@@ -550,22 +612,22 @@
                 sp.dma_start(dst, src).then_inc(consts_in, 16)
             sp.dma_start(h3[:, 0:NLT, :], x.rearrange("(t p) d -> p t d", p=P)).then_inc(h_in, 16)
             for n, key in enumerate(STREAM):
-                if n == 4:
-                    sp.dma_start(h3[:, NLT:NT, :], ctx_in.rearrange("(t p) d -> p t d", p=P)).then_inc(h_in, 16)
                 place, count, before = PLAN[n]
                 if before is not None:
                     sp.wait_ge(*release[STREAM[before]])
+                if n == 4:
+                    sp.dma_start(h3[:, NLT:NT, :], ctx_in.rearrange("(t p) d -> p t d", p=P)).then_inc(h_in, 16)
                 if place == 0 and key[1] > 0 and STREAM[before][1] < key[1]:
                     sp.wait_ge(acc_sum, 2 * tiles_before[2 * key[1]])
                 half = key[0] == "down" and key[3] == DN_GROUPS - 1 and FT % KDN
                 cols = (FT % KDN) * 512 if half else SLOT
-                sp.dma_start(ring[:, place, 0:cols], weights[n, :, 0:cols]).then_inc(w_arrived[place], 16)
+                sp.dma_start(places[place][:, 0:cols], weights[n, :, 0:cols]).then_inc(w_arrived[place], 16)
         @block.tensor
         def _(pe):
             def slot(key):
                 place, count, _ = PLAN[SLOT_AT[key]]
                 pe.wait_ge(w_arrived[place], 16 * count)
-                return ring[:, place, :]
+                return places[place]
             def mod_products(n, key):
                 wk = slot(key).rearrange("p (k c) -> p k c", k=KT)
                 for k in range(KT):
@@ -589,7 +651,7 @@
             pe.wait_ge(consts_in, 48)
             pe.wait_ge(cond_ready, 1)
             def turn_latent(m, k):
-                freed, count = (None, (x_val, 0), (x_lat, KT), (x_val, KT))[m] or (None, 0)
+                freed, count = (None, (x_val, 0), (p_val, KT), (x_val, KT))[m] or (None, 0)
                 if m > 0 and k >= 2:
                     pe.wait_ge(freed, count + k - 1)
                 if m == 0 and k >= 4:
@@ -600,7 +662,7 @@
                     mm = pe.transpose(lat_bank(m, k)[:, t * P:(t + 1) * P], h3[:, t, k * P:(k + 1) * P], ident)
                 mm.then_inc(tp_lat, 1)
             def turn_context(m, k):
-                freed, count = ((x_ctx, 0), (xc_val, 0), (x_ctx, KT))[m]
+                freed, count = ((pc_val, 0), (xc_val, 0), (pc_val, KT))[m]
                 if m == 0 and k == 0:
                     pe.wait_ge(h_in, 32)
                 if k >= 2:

---------------

■ Exercise directions ■
Exactly reproduce every record.

■ Task response ■
@@ -550,22 +612,22 @@
                 sp.dma_start(dst, src).then_inc(consts_in, 16)
             sp.dma_start(h3[:, 0:NLT, :], x.rearrange("(t p) d -> p t d", p=P)).then_inc(h_in, 16)
             for n, key in enumerate(STREAM):
-                if n == 4:
-                    sp.dma_start(h3[:, NLT:NT, :], ctx_in.rearrange("(t p) d -> p t d", p=P)).then_inc(h_in, 16)
                 place, count, before = PLAN[n]
                 if before is not None:
                     sp.wait_ge(*release[STREAM[before]])
+                if n == 4:
+                    sp.dma_start(h3[:, NLT:NT, :], ctx_in.rearrange("(t p) d -> p t d", p=P)).then_inc(h_in, 16)
                 if place == 0 and key[1] > 0 and STREAM[before][1] < key[1]:
                     sp.wait_ge(acc_sum, 2 * tiles_before[2 * key[1]])
                 half = key[0] == "down" and key[3] == DN_GROUPS - 1 and FT % KDN
                 cols = (FT % KDN) * 512 if half else SLOT
-                sp.dma_start(ring[:, place, 0:cols], weights[n, :, 0:cols]).then_inc(w_arrived[place], 16)
+                sp.dma_start(places[place][:, 0:cols], weights[n, :, 0:cols]).then_inc(w_arrived[place], 16)
         @block.tensor
         def _(pe):
             def slot(key):
                 place, count, _ = PLAN[SLOT_AT[key]]
                 pe.wait_ge(w_arrived[place], 16 * count)
-                return ring[:, place, :]
+                return places[place]
             def mod_products(n, key):
                 wk = slot(key).rearrange("p (k c) -> p k c", k=KT)
                 for k in range(KT):
@@ -589,7 +651,7 @@
             pe.wait_ge(consts_in, 48)
             pe.wait_ge(cond_ready, 1)
             def turn_latent(m, k):
-                freed, count = (None, (x_val, 0), (x_lat, KT), (x_val, KT))[m] or (None, 0)
+                freed, count = (None, (x_val, 0), (p_val, KT), (x_val, KT))[m] or (None, 0)
                 if m > 0 and k >= 2:
                     pe.wait_ge(freed, count + k - 1)
                 if m == 0 and k >= 4:
@@ -600,7 +662,7 @@
                     mm = pe.transpose(lat_bank(m, k)[:, t * P:(t + 1) * P], h3[:, t, k * P:(k + 1) * P], ident)
                 mm.then_inc(tp_lat, 1)
             def turn_context(m, k):
-                freed, count = ((x_ctx, 0), (xc_val, 0), (x_ctx, KT))[m]
+                freed, count = ((pc_val, 0), (xc_val, 0), (pc_val, KT))[m]
                 if m == 0 and k == 0:
                     pe.wait_ge(h_in, 32)
                 if k >= 2:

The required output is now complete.